**TASK PROMPT:**
Every line below that carries the word "bias" needs to be copied.

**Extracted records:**
_____

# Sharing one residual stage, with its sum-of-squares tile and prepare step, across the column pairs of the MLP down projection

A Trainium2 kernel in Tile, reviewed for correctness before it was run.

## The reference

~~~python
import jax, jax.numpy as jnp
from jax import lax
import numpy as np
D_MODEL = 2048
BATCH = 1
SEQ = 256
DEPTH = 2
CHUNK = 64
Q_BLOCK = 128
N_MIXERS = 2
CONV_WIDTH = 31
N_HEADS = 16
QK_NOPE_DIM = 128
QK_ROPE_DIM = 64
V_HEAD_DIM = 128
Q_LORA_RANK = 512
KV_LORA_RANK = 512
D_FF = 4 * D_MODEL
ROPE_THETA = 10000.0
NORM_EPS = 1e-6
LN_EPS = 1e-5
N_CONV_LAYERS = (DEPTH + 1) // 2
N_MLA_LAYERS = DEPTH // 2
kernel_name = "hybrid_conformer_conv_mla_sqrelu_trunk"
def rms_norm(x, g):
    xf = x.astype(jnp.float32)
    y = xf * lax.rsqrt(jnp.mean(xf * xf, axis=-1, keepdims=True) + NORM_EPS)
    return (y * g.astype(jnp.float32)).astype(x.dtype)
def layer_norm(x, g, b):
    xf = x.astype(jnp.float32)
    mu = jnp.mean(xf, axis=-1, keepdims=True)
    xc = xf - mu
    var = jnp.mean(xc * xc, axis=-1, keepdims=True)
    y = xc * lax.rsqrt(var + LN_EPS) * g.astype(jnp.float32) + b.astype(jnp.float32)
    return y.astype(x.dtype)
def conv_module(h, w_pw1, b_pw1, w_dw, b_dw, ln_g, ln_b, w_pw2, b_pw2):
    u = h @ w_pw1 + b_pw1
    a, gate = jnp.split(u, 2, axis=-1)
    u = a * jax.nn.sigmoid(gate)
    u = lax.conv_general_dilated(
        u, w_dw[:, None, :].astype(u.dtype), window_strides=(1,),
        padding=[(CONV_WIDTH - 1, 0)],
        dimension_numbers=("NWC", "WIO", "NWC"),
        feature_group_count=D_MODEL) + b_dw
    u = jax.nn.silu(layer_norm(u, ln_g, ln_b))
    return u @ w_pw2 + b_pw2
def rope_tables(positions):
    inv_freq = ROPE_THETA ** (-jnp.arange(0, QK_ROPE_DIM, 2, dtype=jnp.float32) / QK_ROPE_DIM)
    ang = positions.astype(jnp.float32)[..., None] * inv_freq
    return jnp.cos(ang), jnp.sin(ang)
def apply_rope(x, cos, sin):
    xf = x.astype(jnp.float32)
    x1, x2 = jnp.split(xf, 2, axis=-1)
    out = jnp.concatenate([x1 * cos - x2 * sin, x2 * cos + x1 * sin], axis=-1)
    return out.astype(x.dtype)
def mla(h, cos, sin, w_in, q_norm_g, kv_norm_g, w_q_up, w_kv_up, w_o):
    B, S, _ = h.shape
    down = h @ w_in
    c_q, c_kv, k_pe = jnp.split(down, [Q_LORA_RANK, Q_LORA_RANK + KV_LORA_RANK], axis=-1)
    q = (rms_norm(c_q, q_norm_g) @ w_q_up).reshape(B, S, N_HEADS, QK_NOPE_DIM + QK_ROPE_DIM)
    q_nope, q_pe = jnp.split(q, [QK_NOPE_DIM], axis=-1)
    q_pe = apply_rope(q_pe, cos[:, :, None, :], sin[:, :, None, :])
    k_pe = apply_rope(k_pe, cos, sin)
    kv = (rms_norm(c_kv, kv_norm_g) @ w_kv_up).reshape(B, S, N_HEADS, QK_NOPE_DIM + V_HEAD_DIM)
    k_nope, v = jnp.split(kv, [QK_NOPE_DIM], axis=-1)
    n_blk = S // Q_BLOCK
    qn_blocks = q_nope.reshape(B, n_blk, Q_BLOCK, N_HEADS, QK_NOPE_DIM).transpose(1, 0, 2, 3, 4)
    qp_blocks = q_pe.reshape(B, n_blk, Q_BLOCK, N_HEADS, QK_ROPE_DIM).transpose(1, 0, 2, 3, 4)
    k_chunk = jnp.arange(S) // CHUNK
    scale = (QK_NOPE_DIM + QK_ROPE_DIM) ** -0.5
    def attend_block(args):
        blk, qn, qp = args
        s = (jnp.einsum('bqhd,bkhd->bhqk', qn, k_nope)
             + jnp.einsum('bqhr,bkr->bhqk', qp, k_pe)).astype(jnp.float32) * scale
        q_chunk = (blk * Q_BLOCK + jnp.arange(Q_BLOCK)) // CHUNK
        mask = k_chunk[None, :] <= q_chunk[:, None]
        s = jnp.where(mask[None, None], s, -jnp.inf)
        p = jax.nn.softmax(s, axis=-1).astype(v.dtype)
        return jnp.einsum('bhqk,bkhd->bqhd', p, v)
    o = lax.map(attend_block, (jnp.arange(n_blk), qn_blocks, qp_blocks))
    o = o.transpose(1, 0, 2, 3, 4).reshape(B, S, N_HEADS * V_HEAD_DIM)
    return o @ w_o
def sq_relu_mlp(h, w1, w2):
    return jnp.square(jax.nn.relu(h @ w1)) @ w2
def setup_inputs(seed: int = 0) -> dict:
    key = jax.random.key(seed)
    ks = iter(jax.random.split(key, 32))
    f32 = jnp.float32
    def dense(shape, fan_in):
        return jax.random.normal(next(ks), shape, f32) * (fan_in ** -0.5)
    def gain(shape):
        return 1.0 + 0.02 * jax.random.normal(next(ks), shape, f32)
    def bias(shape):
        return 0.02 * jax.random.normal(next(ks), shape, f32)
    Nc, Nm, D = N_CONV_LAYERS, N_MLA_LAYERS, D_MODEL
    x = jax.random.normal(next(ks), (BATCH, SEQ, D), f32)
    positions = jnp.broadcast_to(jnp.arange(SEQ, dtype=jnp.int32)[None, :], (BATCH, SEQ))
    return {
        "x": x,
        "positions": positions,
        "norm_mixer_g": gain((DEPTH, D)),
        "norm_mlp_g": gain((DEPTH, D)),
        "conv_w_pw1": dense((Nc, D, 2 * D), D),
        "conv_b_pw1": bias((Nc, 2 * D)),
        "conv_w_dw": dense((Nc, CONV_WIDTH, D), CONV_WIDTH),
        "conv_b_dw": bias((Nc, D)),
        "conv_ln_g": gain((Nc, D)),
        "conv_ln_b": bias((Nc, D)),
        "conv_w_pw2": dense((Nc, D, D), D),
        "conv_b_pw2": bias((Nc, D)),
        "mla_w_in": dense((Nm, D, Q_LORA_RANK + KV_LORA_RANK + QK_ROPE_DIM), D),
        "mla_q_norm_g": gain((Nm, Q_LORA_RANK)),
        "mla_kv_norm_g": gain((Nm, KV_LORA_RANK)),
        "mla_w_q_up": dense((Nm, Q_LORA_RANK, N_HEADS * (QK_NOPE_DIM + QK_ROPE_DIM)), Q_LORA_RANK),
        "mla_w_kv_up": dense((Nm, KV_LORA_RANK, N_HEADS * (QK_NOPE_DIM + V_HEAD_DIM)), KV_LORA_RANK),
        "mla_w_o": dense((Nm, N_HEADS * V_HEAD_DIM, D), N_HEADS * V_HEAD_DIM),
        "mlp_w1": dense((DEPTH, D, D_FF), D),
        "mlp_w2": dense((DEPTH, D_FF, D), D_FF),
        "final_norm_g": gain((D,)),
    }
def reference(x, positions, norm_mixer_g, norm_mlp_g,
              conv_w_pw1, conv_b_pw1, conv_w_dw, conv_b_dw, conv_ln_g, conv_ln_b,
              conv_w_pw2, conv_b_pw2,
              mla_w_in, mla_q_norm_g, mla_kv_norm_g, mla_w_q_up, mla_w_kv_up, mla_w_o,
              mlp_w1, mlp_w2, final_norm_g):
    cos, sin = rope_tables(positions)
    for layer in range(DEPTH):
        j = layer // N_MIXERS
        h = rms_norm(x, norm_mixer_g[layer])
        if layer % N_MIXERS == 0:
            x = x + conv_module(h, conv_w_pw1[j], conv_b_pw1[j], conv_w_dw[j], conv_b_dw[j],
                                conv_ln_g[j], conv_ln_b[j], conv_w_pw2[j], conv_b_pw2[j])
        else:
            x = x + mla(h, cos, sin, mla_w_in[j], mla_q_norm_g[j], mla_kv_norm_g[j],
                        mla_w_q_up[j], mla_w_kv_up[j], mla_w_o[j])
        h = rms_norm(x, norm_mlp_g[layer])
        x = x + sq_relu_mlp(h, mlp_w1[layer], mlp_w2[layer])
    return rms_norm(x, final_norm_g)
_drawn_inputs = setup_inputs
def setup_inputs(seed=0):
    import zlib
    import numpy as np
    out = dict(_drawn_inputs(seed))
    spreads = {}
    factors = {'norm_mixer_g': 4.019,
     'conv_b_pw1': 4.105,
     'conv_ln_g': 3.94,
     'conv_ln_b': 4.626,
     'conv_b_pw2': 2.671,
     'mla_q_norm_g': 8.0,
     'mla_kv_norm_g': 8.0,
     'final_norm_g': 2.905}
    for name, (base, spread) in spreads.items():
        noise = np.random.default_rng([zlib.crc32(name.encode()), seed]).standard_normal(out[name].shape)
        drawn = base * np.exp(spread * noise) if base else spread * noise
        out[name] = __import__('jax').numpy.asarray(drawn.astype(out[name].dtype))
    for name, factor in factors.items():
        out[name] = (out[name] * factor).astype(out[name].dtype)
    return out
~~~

_____

**RESPONSE TO THE EXERCISE:**
    def bias(shape):
        "conv_b_pw1": bias((Nc, 2 * D)),
        "conv_b_dw": bias((Nc, D)),
        "conv_ln_b": bias((Nc, D)),
        "conv_b_pw2": bias((Nc, D)),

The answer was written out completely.